* [Aim of the task] Using the listing below, set down exactly the lines starting at the line that contains "G_CHUNK = 128" and ending at the line that contains "P_NKEYS = 128", both included, and no others.

* [Entries provided]

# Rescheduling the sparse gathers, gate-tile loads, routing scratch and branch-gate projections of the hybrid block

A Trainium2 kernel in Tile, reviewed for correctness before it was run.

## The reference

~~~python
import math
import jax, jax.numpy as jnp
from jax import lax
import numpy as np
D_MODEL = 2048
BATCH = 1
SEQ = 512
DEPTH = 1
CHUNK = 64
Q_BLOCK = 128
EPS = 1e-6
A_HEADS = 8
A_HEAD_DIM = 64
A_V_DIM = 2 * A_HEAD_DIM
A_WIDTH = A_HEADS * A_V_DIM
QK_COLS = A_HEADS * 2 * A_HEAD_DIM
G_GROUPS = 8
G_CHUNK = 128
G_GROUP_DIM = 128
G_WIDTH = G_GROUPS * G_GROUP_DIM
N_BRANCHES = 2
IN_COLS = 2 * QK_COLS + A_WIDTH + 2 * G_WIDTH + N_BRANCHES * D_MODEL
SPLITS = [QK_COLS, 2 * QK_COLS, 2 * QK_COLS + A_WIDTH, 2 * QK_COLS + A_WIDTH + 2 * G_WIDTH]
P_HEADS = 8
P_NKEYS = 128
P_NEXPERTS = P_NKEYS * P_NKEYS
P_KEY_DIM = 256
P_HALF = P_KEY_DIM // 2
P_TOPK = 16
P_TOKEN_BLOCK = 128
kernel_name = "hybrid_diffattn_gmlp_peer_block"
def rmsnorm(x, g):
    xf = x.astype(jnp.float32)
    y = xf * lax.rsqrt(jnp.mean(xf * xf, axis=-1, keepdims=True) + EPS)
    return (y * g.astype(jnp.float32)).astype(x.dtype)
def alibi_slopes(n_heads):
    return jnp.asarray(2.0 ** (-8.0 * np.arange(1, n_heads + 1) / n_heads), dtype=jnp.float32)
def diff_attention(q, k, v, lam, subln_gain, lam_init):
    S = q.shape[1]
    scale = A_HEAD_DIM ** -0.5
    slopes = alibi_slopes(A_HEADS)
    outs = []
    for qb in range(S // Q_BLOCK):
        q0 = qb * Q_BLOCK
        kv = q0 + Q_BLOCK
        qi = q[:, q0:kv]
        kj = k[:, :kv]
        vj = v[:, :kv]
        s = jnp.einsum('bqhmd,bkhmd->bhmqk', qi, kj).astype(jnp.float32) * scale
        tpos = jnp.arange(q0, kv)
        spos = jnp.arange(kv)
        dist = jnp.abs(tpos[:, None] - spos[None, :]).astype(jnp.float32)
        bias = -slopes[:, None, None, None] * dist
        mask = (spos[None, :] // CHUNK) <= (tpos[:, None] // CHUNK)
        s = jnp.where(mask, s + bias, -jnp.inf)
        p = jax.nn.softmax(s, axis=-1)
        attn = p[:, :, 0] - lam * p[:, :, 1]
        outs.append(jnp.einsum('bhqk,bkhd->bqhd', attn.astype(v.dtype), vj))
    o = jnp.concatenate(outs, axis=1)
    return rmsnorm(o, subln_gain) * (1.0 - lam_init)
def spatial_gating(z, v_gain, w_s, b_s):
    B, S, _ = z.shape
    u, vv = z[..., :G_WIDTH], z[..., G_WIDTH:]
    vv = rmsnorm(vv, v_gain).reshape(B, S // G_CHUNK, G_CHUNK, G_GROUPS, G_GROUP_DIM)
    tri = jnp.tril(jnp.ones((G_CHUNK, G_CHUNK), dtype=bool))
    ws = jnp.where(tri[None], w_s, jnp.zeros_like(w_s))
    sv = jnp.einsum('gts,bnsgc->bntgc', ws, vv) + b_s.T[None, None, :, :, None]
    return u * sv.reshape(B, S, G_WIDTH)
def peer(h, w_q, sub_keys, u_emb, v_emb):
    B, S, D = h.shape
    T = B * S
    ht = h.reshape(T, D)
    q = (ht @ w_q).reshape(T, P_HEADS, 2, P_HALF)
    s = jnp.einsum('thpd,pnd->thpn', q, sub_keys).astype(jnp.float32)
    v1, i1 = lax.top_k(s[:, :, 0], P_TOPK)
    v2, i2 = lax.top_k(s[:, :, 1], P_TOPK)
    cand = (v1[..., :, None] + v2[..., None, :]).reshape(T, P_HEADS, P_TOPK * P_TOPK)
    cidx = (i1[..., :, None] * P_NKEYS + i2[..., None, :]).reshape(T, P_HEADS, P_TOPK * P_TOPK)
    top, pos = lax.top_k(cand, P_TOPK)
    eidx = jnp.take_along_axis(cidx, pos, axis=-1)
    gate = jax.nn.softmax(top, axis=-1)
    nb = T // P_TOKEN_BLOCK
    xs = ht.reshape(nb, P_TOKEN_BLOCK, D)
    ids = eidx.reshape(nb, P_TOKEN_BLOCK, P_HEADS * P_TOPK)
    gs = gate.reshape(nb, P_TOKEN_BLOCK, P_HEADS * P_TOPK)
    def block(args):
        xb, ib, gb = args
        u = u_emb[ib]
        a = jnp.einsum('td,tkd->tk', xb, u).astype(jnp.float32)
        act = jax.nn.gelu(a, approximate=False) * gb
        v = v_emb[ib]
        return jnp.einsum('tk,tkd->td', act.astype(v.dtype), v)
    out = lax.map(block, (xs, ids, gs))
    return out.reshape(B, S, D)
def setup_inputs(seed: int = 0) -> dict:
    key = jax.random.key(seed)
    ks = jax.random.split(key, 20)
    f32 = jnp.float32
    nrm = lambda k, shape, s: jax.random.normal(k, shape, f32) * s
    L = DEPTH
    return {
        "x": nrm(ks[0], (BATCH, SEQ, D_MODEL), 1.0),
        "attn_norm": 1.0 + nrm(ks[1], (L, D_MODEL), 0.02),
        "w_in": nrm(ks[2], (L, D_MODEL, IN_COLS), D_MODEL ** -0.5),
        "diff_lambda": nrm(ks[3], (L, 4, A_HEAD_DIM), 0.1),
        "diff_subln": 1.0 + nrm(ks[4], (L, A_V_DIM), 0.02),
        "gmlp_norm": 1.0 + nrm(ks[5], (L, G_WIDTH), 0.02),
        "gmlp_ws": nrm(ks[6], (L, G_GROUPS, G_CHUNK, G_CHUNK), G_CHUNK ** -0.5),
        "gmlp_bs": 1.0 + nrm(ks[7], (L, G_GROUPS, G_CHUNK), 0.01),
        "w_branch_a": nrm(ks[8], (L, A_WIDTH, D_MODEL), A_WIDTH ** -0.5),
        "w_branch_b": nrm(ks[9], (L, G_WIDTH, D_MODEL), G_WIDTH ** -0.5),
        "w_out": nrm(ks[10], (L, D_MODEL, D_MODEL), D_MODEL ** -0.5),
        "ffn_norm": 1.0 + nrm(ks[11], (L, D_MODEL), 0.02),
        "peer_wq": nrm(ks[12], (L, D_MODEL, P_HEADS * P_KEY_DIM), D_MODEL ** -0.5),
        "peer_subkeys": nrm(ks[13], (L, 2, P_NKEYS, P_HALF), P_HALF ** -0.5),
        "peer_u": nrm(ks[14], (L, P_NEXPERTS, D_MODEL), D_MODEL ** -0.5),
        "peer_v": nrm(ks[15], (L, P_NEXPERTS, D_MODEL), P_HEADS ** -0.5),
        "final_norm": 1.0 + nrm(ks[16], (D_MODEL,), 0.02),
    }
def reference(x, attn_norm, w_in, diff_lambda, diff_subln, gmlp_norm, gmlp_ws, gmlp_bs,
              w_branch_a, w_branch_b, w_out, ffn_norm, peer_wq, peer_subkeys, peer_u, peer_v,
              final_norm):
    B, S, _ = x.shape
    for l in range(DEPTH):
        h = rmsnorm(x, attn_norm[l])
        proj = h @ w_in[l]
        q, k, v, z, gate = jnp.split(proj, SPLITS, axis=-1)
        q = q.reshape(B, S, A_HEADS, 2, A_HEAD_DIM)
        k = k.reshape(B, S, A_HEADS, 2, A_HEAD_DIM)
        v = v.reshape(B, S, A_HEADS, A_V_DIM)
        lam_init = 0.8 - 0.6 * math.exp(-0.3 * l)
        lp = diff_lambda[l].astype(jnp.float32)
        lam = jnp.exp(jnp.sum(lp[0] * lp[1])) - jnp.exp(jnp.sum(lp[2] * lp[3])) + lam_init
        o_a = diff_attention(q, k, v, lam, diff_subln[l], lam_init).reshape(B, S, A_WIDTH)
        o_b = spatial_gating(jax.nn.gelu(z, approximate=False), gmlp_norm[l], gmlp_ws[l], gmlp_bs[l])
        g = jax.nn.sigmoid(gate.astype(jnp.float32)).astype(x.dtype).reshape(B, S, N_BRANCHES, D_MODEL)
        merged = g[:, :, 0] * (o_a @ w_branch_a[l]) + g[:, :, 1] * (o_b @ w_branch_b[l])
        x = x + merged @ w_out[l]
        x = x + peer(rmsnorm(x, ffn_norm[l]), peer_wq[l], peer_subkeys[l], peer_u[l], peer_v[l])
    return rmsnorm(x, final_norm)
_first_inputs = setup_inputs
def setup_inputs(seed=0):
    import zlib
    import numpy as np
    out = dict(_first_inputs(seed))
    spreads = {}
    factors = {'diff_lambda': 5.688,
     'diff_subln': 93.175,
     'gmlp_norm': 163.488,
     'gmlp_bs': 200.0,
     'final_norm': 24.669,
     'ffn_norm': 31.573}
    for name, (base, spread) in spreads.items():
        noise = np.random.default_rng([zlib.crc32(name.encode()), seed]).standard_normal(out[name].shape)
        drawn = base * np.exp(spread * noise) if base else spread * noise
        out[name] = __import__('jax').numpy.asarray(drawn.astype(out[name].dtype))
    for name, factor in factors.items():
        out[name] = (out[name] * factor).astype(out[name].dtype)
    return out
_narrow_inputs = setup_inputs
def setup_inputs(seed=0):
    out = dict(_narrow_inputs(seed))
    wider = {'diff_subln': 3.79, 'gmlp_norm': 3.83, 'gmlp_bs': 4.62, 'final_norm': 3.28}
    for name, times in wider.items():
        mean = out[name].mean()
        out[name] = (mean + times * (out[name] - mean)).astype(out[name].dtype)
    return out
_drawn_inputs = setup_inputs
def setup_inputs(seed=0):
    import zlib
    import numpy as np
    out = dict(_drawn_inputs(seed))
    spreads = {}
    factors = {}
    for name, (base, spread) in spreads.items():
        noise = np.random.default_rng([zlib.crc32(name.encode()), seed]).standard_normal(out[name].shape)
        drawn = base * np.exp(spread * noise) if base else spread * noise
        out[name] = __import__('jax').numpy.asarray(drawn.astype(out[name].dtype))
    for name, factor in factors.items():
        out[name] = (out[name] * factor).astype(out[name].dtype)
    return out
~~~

* [Written solution]
G_CHUNK = 128
G_GROUP_DIM = 128
G_WIDTH = G_GROUPS * G_GROUP_DIM
N_BRANCHES = 2
IN_COLS = 2 * QK_COLS + A_WIDTH + 2 * G_WIDTH + N_BRANCHES * D_MODEL
SPLITS = [QK_COLS, 2 * QK_COLS, 2 * QK_COLS + A_WIDTH, 2 * QK_COLS + A_WIDTH + 2 * G_WIDTH]
P_HEADS = 8
P_NKEYS = 128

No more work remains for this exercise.